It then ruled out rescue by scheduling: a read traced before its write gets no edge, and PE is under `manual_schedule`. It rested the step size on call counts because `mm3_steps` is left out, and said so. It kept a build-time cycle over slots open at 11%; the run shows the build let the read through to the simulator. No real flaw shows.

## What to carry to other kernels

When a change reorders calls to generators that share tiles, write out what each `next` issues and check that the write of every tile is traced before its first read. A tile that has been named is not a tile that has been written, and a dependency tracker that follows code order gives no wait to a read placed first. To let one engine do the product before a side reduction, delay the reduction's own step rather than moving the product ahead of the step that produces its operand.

..............................

How to complete this task — What's wanted is each line above, transcribed with nothing altered.

Expected answer —
It then ruled out rescue by scheduling: a read traced before its write gets no edge, and PE is under `manual_schedule`. It rested the step size on call counts because `mm3_steps` is left out, and said so. It kept a build-time cycle over slots open at 11%; the run shows the build let the read through to the simulator. No real flaw shows.

## What to carry to other kernels

When a change reorders calls to generators that share tiles, write out what each `next` issues and check that the write of every tile is traced before its first read. A tile that has been named is not a tile that has been written, and a dependency tracker that follows code order gives no wait to a read placed first. To let one engine do the product before a side reduction, delay the reduction's own step rather than moving the product ahead of the step that produces its operand.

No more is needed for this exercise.